One figure is wanted here: how many lines in the entries hold the word "HALF".
::: SUPPLIED RECORDS
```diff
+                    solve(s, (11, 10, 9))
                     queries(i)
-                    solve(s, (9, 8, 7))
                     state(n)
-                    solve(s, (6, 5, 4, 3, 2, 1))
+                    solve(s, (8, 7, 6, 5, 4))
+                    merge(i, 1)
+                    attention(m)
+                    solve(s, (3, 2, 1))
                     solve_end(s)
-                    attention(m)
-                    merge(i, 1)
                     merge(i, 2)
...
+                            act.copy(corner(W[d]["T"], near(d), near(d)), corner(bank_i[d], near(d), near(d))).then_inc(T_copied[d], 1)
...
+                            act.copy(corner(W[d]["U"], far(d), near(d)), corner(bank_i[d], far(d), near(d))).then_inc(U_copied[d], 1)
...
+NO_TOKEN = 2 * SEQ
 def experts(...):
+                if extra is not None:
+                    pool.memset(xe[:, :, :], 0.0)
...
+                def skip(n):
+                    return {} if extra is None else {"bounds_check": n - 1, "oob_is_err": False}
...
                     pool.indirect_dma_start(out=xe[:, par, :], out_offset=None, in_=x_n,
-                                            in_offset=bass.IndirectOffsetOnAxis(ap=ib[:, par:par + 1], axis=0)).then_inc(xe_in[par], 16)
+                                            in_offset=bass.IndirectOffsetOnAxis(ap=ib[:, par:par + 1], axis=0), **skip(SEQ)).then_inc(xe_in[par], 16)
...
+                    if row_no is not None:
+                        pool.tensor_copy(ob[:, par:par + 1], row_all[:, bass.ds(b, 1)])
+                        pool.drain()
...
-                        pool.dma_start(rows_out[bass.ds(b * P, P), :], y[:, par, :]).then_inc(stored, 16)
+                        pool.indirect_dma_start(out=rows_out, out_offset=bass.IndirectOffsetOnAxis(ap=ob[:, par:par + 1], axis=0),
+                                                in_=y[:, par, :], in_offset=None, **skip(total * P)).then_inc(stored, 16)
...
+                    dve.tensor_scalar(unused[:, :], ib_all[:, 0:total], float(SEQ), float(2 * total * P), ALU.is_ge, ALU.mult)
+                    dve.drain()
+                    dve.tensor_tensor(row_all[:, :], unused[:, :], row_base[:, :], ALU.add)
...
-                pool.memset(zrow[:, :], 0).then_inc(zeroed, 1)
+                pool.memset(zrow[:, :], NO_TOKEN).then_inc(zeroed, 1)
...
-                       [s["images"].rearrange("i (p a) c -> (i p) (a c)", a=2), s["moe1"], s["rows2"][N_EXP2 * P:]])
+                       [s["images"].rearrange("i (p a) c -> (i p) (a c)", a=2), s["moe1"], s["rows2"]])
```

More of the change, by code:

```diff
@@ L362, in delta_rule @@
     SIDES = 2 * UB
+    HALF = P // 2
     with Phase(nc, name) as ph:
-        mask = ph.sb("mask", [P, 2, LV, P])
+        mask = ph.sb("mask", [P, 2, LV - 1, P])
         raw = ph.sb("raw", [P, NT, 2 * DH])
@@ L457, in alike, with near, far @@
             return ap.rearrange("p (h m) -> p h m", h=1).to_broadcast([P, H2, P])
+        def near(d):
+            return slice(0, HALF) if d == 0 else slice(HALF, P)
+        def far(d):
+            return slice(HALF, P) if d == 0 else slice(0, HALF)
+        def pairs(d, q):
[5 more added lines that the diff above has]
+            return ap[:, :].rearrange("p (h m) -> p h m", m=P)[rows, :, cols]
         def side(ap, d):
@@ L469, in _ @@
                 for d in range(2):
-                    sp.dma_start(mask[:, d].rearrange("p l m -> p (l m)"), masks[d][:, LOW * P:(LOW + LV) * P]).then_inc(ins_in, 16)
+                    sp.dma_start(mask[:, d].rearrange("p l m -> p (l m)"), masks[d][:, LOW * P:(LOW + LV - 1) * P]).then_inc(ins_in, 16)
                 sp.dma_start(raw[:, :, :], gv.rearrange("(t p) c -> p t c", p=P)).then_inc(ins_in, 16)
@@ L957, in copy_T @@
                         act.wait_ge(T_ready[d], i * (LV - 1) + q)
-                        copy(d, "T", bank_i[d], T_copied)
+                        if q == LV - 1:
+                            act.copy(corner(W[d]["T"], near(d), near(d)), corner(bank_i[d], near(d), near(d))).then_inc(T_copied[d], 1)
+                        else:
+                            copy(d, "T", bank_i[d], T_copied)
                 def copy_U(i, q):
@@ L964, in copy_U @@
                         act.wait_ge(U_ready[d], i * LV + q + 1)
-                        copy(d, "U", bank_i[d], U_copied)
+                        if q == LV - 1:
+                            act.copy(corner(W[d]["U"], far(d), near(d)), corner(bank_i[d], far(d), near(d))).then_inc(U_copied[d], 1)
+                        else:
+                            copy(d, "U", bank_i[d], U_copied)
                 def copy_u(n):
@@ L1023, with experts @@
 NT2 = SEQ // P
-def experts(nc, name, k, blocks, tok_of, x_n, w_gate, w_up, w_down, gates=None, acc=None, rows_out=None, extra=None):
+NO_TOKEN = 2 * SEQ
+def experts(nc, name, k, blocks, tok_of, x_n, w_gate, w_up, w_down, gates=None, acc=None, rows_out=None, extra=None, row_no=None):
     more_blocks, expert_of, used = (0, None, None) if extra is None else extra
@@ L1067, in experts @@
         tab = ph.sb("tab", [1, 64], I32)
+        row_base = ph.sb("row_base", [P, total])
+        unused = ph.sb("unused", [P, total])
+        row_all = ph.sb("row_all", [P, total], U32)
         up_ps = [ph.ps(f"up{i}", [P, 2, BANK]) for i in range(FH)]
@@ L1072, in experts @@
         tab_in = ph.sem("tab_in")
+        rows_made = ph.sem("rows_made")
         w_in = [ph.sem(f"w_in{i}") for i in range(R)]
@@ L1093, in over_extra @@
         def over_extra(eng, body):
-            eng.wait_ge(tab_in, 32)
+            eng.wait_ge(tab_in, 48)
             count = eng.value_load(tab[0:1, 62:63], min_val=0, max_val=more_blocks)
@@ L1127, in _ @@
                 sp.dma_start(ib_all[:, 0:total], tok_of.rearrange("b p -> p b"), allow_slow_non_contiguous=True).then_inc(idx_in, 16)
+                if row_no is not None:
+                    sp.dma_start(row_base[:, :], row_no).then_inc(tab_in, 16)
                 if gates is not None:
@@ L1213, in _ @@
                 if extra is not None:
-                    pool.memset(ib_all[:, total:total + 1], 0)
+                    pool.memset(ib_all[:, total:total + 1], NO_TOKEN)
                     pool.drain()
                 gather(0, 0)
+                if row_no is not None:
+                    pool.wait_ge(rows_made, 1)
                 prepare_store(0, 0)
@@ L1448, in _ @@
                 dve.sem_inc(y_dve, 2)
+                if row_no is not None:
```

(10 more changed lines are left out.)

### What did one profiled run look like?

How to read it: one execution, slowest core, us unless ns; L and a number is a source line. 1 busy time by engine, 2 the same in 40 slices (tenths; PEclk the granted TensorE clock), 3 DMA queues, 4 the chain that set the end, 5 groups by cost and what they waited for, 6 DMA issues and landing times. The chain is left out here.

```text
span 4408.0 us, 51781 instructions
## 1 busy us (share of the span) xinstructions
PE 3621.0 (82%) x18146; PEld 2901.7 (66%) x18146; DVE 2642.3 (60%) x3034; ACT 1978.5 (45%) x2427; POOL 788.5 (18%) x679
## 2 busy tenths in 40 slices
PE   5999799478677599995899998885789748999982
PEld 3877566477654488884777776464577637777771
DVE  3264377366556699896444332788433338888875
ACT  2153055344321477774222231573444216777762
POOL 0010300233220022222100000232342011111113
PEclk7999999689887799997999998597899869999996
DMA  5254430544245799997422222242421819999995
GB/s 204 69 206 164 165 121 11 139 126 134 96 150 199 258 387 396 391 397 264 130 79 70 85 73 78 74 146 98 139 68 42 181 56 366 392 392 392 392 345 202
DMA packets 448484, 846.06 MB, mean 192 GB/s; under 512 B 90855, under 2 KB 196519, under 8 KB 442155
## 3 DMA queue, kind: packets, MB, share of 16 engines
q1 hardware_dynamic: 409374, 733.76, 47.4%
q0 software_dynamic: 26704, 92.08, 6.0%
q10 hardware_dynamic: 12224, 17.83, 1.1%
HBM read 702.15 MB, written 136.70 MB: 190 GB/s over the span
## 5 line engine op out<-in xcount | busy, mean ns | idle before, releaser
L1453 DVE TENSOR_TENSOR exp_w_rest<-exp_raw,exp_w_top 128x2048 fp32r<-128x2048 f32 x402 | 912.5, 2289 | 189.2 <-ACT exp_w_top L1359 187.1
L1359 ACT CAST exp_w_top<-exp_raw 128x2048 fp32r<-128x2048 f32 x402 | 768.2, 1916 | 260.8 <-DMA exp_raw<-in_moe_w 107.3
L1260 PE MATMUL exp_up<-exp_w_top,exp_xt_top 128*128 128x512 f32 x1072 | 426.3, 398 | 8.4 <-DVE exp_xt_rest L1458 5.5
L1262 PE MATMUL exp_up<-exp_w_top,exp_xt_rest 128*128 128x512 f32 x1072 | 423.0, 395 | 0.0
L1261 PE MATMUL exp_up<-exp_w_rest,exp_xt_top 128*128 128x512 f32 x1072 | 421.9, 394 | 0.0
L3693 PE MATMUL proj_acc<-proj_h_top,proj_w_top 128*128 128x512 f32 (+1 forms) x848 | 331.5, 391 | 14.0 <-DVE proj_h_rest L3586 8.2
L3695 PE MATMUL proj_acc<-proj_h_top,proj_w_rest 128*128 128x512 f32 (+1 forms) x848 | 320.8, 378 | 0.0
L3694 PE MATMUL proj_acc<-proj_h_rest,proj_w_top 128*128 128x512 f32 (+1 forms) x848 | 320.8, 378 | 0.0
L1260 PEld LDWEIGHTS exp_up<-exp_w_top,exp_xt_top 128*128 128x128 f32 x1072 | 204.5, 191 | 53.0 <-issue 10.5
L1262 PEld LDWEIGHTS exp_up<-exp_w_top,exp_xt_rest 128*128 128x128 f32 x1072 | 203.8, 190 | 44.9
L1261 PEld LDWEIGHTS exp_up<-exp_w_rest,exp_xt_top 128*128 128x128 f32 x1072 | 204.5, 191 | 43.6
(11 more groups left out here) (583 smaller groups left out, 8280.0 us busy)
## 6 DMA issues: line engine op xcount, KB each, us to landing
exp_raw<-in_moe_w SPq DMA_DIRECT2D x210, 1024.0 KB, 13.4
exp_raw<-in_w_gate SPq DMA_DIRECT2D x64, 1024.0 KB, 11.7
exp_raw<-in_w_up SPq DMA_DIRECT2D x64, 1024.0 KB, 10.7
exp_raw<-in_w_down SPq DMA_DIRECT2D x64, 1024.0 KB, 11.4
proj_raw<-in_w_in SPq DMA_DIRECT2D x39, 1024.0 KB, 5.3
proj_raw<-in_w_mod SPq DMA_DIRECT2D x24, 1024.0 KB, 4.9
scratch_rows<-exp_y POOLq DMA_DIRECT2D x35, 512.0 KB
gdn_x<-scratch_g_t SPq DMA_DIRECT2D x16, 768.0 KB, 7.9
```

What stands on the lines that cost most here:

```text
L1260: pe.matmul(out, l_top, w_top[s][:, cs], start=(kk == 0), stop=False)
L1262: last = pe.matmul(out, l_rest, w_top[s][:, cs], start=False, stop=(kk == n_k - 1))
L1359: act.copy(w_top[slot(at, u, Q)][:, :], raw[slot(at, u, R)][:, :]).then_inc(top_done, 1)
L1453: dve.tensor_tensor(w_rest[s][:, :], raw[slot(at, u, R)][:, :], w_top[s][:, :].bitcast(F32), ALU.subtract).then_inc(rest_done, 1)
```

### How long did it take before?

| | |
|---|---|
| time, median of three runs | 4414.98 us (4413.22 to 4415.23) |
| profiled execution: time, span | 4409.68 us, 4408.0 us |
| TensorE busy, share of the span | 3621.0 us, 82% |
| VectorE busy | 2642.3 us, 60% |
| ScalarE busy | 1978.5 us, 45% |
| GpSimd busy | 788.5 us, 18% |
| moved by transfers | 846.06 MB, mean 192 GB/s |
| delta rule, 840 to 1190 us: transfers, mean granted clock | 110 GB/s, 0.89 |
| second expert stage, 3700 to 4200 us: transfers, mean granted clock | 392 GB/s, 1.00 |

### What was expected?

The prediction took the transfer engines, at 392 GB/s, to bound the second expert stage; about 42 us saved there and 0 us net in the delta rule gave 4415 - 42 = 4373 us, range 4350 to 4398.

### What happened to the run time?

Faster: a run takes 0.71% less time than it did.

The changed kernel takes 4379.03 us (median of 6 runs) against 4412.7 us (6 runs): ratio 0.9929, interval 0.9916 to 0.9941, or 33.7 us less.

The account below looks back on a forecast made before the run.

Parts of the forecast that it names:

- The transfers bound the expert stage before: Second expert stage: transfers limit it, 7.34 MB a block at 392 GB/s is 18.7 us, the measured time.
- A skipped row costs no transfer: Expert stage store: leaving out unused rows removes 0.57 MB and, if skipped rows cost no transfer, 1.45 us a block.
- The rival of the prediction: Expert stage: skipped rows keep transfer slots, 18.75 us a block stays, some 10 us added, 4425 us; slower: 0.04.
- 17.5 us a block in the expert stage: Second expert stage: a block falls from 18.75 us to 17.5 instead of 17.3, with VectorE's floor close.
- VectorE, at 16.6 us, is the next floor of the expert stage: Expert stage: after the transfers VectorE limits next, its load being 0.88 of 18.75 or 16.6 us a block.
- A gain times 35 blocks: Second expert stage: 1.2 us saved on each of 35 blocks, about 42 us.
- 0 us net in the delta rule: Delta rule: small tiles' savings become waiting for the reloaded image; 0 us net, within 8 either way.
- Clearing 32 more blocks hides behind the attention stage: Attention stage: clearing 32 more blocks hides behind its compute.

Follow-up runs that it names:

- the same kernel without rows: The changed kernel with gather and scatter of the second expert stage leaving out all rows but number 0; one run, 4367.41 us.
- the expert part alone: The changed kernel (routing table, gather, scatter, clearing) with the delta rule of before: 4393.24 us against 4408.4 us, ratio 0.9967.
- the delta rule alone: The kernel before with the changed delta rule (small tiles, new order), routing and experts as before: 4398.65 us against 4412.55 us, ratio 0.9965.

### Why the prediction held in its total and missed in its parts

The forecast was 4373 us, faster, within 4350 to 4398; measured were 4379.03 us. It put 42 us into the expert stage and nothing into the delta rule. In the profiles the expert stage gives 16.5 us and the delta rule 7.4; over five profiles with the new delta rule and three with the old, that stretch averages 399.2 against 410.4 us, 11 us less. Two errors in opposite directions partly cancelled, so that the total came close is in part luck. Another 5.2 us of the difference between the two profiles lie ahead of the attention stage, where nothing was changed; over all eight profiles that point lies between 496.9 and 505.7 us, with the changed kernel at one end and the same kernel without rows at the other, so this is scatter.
::::::
▶ ANSWER SECTION:
3